__THE TASK__.
What follows is a block of records; reproduce all of it verbatim.

__PROVIDED INFORMATION__.
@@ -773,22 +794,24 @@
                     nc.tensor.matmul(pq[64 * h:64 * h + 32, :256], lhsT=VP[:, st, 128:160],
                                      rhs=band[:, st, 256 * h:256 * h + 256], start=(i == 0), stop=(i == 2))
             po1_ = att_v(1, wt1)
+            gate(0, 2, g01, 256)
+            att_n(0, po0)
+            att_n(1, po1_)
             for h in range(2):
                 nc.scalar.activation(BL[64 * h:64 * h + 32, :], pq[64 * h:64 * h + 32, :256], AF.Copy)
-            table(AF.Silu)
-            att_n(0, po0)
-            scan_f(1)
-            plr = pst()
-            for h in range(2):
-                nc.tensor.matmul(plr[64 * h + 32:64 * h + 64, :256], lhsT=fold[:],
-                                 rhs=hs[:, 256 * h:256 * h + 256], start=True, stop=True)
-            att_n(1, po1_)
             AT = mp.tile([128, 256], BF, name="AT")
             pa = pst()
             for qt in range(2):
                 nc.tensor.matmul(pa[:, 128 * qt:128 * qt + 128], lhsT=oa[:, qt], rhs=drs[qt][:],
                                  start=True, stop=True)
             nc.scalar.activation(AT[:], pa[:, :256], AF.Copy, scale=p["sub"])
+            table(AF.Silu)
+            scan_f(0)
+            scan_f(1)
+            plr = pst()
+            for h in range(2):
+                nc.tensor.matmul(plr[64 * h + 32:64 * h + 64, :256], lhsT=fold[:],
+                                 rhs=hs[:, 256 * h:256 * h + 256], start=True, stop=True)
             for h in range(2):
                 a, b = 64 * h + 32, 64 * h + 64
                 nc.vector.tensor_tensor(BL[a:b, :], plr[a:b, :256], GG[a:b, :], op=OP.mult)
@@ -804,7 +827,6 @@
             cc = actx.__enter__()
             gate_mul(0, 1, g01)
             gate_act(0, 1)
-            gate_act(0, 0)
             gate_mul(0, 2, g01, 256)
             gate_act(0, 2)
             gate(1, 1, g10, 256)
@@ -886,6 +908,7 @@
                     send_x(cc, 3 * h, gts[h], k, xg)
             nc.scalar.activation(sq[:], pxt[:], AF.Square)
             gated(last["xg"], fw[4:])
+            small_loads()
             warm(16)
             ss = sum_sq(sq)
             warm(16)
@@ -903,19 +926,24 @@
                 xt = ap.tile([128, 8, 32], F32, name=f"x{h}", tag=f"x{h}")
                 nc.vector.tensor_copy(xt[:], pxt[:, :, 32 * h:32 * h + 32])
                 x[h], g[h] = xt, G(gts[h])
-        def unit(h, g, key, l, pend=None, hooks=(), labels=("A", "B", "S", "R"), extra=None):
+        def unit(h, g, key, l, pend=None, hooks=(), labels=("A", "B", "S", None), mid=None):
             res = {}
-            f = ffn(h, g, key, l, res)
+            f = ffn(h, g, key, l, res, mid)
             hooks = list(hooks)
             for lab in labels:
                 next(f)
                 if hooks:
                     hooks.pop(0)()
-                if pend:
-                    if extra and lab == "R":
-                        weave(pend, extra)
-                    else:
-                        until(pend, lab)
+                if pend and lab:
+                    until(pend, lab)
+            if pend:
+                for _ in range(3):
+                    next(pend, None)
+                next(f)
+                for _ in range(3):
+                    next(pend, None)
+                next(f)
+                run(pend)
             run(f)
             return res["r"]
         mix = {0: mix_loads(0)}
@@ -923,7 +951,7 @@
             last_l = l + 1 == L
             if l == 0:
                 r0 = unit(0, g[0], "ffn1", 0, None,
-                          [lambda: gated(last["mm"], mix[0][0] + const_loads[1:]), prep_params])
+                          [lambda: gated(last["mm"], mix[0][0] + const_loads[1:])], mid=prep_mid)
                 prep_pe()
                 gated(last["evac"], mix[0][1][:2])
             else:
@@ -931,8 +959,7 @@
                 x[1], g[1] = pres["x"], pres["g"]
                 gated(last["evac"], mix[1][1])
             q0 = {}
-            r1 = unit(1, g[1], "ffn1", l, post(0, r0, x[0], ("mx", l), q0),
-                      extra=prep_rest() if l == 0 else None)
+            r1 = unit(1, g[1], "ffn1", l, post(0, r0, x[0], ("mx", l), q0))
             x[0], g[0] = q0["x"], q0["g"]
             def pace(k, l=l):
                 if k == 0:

__EXERCISE ANSWER__.
@@ -773,22 +794,24 @@
                     nc.tensor.matmul(pq[64 * h:64 * h + 32, :256], lhsT=VP[:, st, 128:160],
                                      rhs=band[:, st, 256 * h:256 * h + 256], start=(i == 0), stop=(i == 2))
             po1_ = att_v(1, wt1)
+            gate(0, 2, g01, 256)
+            att_n(0, po0)
+            att_n(1, po1_)
             for h in range(2):
                 nc.scalar.activation(BL[64 * h:64 * h + 32, :], pq[64 * h:64 * h + 32, :256], AF.Copy)
-            table(AF.Silu)
-            att_n(0, po0)
-            scan_f(1)
-            plr = pst()
-            for h in range(2):
-                nc.tensor.matmul(plr[64 * h + 32:64 * h + 64, :256], lhsT=fold[:],
-                                 rhs=hs[:, 256 * h:256 * h + 256], start=True, stop=True)
-            att_n(1, po1_)
             AT = mp.tile([128, 256], BF, name="AT")
             pa = pst()
             for qt in range(2):
                 nc.tensor.matmul(pa[:, 128 * qt:128 * qt + 128], lhsT=oa[:, qt], rhs=drs[qt][:],
                                  start=True, stop=True)
             nc.scalar.activation(AT[:], pa[:, :256], AF.Copy, scale=p["sub"])
+            table(AF.Silu)
+            scan_f(0)
+            scan_f(1)
+            plr = pst()
+            for h in range(2):
+                nc.tensor.matmul(plr[64 * h + 32:64 * h + 64, :256], lhsT=fold[:],
+                                 rhs=hs[:, 256 * h:256 * h + 256], start=True, stop=True)
             for h in range(2):
                 a, b = 64 * h + 32, 64 * h + 64
                 nc.vector.tensor_tensor(BL[a:b, :], plr[a:b, :256], GG[a:b, :], op=OP.mult)
@@ -804,7 +827,6 @@
             cc = actx.__enter__()
             gate_mul(0, 1, g01)
             gate_act(0, 1)
-            gate_act(0, 0)
             gate_mul(0, 2, g01, 256)
             gate_act(0, 2)
             gate(1, 1, g10, 256)
@@ -886,6 +908,7 @@
                     send_x(cc, 3 * h, gts[h], k, xg)
             nc.scalar.activation(sq[:], pxt[:], AF.Square)
             gated(last["xg"], fw[4:])
+            small_loads()
             warm(16)
             ss = sum_sq(sq)
             warm(16)
@@ -903,19 +926,24 @@
                 xt = ap.tile([128, 8, 32], F32, name=f"x{h}", tag=f"x{h}")
                 nc.vector.tensor_copy(xt[:], pxt[:, :, 32 * h:32 * h + 32])
                 x[h], g[h] = xt, G(gts[h])
-        def unit(h, g, key, l, pend=None, hooks=(), labels=("A", "B", "S", "R"), extra=None):
+        def unit(h, g, key, l, pend=None, hooks=(), labels=("A", "B", "S", None), mid=None):
             res = {}
-            f = ffn(h, g, key, l, res)
+            f = ffn(h, g, key, l, res, mid)
             hooks = list(hooks)
             for lab in labels:
                 next(f)
                 if hooks:
                     hooks.pop(0)()
-                if pend:
-                    if extra and lab == "R":
-                        weave(pend, extra)
-                    else:
-                        until(pend, lab)
+                if pend and lab:
+                    until(pend, lab)
+            if pend:
+                for _ in range(3):
+                    next(pend, None)
+                next(f)
+                for _ in range(3):
+                    next(pend, None)
+                next(f)
+                run(pend)
             run(f)
             return res["r"]
         mix = {0: mix_loads(0)}
@@ -923,7 +951,7 @@
             last_l = l + 1 == L
             if l == 0:
                 r0 = unit(0, g[0], "ffn1", 0, None,
-                          [lambda: gated(last["mm"], mix[0][0] + const_loads[1:]), prep_params])
+                          [lambda: gated(last["mm"], mix[0][0] + const_loads[1:])], mid=prep_mid)
                 prep_pe()
                 gated(last["evac"], mix[0][1][:2])
             else:
@@ -931,8 +959,7 @@
                 x[1], g[1] = pres["x"], pres["g"]
                 gated(last["evac"], mix[1][1])
             q0 = {}
-            r1 = unit(1, g[1], "ffn1", l, post(0, r0, x[0], ("mx", l), q0),
-                      extra=prep_rest() if l == 0 else None)
+            r1 = unit(1, g[1], "ffn1", l, post(0, r0, x[0], ("mx", l), q0))
             x[0], g[0] = q0["x"], q0["g"]
             def pace(k, l=l):
                 if k == 0:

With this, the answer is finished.